**TASK DIRECTIONS**
Transcription should be exact. Include all entries.

**RECORDS**
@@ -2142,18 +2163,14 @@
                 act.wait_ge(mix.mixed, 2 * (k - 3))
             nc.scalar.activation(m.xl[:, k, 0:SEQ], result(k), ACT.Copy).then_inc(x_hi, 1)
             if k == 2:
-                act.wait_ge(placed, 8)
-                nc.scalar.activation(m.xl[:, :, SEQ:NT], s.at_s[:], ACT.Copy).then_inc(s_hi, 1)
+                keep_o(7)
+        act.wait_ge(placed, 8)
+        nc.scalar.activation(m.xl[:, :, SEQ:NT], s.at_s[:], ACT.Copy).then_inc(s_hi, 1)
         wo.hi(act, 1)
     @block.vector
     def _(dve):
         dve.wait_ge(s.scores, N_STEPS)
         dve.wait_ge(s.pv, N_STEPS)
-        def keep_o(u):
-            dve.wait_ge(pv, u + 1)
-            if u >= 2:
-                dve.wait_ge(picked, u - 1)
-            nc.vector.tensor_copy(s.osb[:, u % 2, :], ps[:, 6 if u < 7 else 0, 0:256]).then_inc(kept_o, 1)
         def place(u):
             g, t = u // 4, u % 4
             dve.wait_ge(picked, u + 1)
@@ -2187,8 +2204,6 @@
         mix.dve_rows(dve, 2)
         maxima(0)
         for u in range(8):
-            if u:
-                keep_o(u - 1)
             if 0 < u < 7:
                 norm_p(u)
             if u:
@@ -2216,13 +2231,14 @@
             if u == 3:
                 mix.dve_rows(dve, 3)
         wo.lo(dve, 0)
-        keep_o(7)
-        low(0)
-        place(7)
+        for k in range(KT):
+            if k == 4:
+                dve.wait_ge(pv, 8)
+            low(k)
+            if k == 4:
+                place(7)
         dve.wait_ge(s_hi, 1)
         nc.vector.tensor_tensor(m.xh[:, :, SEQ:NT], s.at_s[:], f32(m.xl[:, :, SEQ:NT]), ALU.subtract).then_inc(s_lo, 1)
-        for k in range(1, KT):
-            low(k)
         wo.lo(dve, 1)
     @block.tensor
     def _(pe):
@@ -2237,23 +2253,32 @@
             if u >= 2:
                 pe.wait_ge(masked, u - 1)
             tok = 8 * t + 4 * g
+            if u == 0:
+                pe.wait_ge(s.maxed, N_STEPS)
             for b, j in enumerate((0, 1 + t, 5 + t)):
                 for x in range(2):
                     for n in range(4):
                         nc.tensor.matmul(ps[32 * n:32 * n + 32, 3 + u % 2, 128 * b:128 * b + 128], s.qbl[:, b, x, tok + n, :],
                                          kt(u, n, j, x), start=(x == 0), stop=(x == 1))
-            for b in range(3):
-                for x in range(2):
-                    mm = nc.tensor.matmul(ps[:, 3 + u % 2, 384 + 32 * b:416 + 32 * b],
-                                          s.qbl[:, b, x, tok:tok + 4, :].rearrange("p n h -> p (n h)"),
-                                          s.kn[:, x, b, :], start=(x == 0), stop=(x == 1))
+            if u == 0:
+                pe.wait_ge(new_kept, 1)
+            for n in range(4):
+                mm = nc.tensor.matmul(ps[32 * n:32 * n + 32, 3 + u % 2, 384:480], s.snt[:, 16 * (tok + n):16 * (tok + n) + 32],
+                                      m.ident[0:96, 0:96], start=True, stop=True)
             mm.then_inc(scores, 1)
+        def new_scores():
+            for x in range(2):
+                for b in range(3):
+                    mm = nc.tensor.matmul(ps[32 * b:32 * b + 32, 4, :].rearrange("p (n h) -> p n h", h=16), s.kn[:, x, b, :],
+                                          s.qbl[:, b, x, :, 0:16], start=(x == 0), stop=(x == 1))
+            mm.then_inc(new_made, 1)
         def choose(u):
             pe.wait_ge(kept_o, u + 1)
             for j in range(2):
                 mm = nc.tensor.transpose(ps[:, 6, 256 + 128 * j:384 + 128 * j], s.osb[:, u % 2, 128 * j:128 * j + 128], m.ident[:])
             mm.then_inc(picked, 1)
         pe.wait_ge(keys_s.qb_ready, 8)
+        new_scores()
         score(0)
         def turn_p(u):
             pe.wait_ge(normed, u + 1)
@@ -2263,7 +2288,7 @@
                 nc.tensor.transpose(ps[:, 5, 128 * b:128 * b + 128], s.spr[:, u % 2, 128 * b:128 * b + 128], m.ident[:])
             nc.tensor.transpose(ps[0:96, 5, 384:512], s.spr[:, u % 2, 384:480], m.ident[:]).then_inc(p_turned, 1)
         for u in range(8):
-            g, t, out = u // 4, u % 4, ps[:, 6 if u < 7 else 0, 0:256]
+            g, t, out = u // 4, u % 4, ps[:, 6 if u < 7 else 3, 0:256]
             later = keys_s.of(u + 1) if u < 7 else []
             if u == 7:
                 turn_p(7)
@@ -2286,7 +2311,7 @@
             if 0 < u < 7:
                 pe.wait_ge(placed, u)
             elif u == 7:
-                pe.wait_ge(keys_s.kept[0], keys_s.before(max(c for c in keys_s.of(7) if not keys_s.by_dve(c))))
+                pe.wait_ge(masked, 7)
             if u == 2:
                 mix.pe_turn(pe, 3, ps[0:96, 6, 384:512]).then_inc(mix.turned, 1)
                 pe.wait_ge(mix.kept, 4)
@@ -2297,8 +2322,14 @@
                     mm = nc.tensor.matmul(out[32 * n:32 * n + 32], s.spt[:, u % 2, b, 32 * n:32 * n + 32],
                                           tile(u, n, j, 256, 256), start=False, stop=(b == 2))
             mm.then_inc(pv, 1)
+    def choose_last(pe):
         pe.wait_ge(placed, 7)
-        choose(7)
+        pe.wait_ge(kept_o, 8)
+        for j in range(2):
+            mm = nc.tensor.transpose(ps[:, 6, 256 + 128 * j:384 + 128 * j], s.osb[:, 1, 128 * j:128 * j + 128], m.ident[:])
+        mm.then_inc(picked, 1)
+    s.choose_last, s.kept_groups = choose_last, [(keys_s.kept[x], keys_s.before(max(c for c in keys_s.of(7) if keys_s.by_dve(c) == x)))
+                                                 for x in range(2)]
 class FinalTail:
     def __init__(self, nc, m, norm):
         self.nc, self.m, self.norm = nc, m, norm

**REPLY**
@@ -2142,18 +2163,14 @@
                 act.wait_ge(mix.mixed, 2 * (k - 3))
             nc.scalar.activation(m.xl[:, k, 0:SEQ], result(k), ACT.Copy).then_inc(x_hi, 1)
             if k == 2:
-                act.wait_ge(placed, 8)
-                nc.scalar.activation(m.xl[:, :, SEQ:NT], s.at_s[:], ACT.Copy).then_inc(s_hi, 1)
+                keep_o(7)
+        act.wait_ge(placed, 8)
+        nc.scalar.activation(m.xl[:, :, SEQ:NT], s.at_s[:], ACT.Copy).then_inc(s_hi, 1)
         wo.hi(act, 1)
     @block.vector
     def _(dve):
         dve.wait_ge(s.scores, N_STEPS)
         dve.wait_ge(s.pv, N_STEPS)
-        def keep_o(u):
-            dve.wait_ge(pv, u + 1)
-            if u >= 2:
-                dve.wait_ge(picked, u - 1)
-            nc.vector.tensor_copy(s.osb[:, u % 2, :], ps[:, 6 if u < 7 else 0, 0:256]).then_inc(kept_o, 1)
         def place(u):
             g, t = u // 4, u % 4
             dve.wait_ge(picked, u + 1)
@@ -2187,8 +2204,6 @@
         mix.dve_rows(dve, 2)
         maxima(0)
         for u in range(8):
-            if u:
-                keep_o(u - 1)
             if 0 < u < 7:
                 norm_p(u)
             if u:
@@ -2216,13 +2231,14 @@
             if u == 3:
                 mix.dve_rows(dve, 3)
         wo.lo(dve, 0)
-        keep_o(7)
-        low(0)
-        place(7)
+        for k in range(KT):
+            if k == 4:
+                dve.wait_ge(pv, 8)
+            low(k)
+            if k == 4:
+                place(7)
         dve.wait_ge(s_hi, 1)
         nc.vector.tensor_tensor(m.xh[:, :, SEQ:NT], s.at_s[:], f32(m.xl[:, :, SEQ:NT]), ALU.subtract).then_inc(s_lo, 1)
-        for k in range(1, KT):
-            low(k)
         wo.lo(dve, 1)
     @block.tensor
     def _(pe):
@@ -2237,23 +2253,32 @@
             if u >= 2:
                 pe.wait_ge(masked, u - 1)
             tok = 8 * t + 4 * g
+            if u == 0:
+                pe.wait_ge(s.maxed, N_STEPS)
             for b, j in enumerate((0, 1 + t, 5 + t)):
                 for x in range(2):
                     for n in range(4):
                         nc.tensor.matmul(ps[32 * n:32 * n + 32, 3 + u % 2, 128 * b:128 * b + 128], s.qbl[:, b, x, tok + n, :],
                                          kt(u, n, j, x), start=(x == 0), stop=(x == 1))
-            for b in range(3):
-                for x in range(2):
-                    mm = nc.tensor.matmul(ps[:, 3 + u % 2, 384 + 32 * b:416 + 32 * b],
-                                          s.qbl[:, b, x, tok:tok + 4, :].rearrange("p n h -> p (n h)"),
-                                          s.kn[:, x, b, :], start=(x == 0), stop=(x == 1))
+            if u == 0:
+                pe.wait_ge(new_kept, 1)
+            for n in range(4):
+                mm = nc.tensor.matmul(ps[32 * n:32 * n + 32, 3 + u % 2, 384:480], s.snt[:, 16 * (tok + n):16 * (tok + n) + 32],
+                                      m.ident[0:96, 0:96], start=True, stop=True)
             mm.then_inc(scores, 1)
+        def new_scores():
+            for x in range(2):
+                for b in range(3):
+                    mm = nc.tensor.matmul(ps[32 * b:32 * b + 32, 4, :].rearrange("p (n h) -> p n h", h=16), s.kn[:, x, b, :],
+                                          s.qbl[:, b, x, :, 0:16], start=(x == 0), stop=(x == 1))
+            mm.then_inc(new_made, 1)
         def choose(u):
             pe.wait_ge(kept_o, u + 1)
             for j in range(2):
                 mm = nc.tensor.transpose(ps[:, 6, 256 + 128 * j:384 + 128 * j], s.osb[:, u % 2, 128 * j:128 * j + 128], m.ident[:])
             mm.then_inc(picked, 1)
         pe.wait_ge(keys_s.qb_ready, 8)
+        new_scores()
         score(0)
         def turn_p(u):
             pe.wait_ge(normed, u + 1)
@@ -2263,7 +2288,7 @@
                 nc.tensor.transpose(ps[:, 5, 128 * b:128 * b + 128], s.spr[:, u % 2, 128 * b:128 * b + 128], m.ident[:])
             nc.tensor.transpose(ps[0:96, 5, 384:512], s.spr[:, u % 2, 384:480], m.ident[:]).then_inc(p_turned, 1)
         for u in range(8):
-            g, t, out = u // 4, u % 4, ps[:, 6 if u < 7 else 0, 0:256]
+            g, t, out = u // 4, u % 4, ps[:, 6 if u < 7 else 3, 0:256]
             later = keys_s.of(u + 1) if u < 7 else []
             if u == 7:
                 turn_p(7)
@@ -2286,7 +2311,7 @@
             if 0 < u < 7:
                 pe.wait_ge(placed, u)
             elif u == 7:
-                pe.wait_ge(keys_s.kept[0], keys_s.before(max(c for c in keys_s.of(7) if not keys_s.by_dve(c))))
+                pe.wait_ge(masked, 7)
             if u == 2:
                 mix.pe_turn(pe, 3, ps[0:96, 6, 384:512]).then_inc(mix.turned, 1)
                 pe.wait_ge(mix.kept, 4)
@@ -2297,8 +2322,14 @@
                     mm = nc.tensor.matmul(out[32 * n:32 * n + 32], s.spt[:, u % 2, b, 32 * n:32 * n + 32],
                                           tile(u, n, j, 256, 256), start=False, stop=(b == 2))
             mm.then_inc(pv, 1)
+    def choose_last(pe):
         pe.wait_ge(placed, 7)
-        choose(7)
+        pe.wait_ge(kept_o, 8)
+        for j in range(2):
+            mm = nc.tensor.transpose(ps[:, 6, 256 + 128 * j:384 + 128 * j], s.osb[:, 1, 128 * j:128 * j + 128], m.ident[:])
+        mm.then_inc(picked, 1)
+    s.choose_last, s.kept_groups = choose_last, [(keys_s.kept[x], keys_s.before(max(c for c in keys_s.of(7) if keys_s.by_dve(c) == x)))
+                                                 for x in range(2)]
 class FinalTail:
     def __init__(self, nc, m, norm):
         self.nc, self.m, self.norm = nc, m, norm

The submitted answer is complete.